# Your instructions
Where does the word "NPAIR" occur in the data below? Copy each line that holds it.

# Given entries
::::::::

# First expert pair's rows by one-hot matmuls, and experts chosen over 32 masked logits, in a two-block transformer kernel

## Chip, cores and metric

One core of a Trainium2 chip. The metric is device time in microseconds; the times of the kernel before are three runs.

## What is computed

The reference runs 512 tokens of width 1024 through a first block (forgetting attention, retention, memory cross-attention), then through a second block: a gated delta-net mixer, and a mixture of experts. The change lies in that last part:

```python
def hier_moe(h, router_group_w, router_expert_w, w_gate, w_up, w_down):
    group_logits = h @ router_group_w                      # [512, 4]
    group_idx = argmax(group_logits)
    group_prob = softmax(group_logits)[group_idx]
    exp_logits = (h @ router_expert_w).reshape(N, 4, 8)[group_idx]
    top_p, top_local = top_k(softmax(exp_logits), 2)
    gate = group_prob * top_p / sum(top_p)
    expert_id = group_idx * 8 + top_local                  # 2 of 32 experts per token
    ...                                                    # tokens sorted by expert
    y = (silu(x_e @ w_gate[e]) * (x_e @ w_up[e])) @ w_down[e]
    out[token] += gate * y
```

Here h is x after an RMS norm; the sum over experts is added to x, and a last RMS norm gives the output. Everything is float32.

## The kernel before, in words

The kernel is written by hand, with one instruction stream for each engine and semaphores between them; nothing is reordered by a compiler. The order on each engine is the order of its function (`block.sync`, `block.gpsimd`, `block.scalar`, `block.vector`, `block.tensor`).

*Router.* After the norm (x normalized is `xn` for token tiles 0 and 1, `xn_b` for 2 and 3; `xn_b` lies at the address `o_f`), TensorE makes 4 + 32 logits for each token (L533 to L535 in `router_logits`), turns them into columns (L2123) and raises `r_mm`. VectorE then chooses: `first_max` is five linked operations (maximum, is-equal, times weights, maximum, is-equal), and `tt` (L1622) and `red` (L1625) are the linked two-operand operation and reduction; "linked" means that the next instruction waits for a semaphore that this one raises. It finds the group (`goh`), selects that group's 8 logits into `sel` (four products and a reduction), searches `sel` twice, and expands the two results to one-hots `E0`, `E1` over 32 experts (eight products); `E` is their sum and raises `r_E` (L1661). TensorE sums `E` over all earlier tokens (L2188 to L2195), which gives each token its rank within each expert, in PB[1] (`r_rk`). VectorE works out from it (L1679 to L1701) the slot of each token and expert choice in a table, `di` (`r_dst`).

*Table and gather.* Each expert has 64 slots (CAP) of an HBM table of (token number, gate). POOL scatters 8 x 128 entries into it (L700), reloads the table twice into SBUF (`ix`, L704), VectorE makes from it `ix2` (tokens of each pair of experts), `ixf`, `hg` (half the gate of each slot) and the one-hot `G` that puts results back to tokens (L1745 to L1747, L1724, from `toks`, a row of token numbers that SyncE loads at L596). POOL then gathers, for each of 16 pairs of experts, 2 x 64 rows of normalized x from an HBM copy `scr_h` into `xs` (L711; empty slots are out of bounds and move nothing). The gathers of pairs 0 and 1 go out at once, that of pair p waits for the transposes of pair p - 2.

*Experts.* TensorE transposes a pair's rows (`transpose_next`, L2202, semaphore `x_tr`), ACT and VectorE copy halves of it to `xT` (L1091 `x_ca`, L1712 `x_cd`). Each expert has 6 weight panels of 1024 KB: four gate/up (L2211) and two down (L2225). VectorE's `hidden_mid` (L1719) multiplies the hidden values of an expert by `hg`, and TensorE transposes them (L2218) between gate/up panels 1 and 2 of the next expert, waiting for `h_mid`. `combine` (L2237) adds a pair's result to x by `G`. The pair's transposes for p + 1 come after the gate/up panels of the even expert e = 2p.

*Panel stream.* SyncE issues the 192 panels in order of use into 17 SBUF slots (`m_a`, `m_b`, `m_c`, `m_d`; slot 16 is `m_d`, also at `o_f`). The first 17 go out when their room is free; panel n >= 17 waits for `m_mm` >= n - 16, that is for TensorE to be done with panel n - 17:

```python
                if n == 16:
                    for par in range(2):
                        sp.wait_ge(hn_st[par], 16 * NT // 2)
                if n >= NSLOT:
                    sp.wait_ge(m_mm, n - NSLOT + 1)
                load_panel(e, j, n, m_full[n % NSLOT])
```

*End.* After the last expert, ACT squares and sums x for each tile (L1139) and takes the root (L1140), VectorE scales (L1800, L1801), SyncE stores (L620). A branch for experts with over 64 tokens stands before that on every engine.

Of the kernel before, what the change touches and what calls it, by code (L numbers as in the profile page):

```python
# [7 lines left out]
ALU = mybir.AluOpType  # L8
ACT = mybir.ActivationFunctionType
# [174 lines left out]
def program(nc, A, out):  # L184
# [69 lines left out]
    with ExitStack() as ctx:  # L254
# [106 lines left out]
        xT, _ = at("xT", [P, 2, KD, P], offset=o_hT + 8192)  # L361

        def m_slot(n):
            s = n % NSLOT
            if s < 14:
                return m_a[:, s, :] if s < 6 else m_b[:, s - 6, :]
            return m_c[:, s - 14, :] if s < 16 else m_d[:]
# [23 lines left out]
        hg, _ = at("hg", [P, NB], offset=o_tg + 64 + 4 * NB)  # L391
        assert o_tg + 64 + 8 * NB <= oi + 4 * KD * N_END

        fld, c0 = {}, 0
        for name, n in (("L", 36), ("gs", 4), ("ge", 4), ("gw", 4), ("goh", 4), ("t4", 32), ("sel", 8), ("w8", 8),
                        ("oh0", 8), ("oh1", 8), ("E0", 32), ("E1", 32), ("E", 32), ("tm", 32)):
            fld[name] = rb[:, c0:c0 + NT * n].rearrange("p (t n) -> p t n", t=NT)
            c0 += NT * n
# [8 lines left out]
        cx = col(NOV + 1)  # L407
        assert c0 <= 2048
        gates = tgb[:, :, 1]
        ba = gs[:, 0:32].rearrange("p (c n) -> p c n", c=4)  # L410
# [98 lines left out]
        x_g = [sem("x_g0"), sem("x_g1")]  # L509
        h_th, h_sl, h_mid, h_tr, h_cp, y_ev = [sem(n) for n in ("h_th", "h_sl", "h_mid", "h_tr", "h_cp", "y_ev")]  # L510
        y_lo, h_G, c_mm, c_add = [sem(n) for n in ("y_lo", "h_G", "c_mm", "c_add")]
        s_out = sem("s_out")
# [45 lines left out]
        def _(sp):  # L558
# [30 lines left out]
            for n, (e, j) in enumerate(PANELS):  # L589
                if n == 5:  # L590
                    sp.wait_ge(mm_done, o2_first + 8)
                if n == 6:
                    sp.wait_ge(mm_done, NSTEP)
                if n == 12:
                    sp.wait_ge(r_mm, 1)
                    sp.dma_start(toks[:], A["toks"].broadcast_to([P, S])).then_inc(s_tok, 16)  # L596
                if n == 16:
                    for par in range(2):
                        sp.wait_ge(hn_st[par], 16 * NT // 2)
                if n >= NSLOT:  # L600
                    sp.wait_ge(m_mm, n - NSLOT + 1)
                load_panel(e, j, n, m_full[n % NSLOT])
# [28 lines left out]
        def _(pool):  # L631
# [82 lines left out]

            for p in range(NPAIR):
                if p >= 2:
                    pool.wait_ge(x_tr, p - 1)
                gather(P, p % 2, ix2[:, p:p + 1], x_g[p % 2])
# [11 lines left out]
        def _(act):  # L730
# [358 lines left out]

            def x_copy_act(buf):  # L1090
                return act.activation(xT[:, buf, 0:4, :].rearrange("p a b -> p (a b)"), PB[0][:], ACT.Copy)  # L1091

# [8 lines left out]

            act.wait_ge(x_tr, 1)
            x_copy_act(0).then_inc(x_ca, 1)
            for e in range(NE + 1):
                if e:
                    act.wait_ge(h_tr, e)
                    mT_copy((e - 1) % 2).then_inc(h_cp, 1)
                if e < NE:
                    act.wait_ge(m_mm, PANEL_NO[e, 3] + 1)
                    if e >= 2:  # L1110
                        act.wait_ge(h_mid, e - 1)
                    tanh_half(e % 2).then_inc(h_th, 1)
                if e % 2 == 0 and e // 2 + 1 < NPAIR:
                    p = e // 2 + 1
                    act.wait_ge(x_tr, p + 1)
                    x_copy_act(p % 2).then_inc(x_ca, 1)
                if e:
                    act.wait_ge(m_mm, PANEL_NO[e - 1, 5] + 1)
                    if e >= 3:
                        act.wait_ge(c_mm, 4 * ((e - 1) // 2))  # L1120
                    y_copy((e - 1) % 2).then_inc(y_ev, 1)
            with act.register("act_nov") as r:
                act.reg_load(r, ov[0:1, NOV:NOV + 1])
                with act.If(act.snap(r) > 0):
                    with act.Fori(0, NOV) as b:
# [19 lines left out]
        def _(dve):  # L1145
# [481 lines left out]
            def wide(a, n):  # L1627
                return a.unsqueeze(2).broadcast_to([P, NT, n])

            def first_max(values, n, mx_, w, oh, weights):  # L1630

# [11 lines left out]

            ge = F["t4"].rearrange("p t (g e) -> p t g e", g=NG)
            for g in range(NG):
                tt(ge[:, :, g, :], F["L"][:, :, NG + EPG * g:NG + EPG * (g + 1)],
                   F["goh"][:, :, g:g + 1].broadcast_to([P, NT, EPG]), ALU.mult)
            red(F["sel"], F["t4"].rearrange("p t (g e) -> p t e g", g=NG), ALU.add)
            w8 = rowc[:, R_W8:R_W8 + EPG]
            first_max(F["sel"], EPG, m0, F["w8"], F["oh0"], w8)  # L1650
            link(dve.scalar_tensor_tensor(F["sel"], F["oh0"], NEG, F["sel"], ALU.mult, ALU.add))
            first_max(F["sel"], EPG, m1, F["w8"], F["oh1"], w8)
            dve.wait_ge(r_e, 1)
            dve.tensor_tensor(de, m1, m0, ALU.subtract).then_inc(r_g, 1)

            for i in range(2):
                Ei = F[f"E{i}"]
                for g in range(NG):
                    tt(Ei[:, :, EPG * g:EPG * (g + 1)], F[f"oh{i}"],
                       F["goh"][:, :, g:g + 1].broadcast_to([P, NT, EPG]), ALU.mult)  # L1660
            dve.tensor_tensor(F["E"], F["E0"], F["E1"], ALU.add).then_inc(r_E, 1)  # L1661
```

::::::::

# Answer box
            for p in range(NPAIR):
                if e % 2 == 0 and e // 2 + 1 < NPAIR:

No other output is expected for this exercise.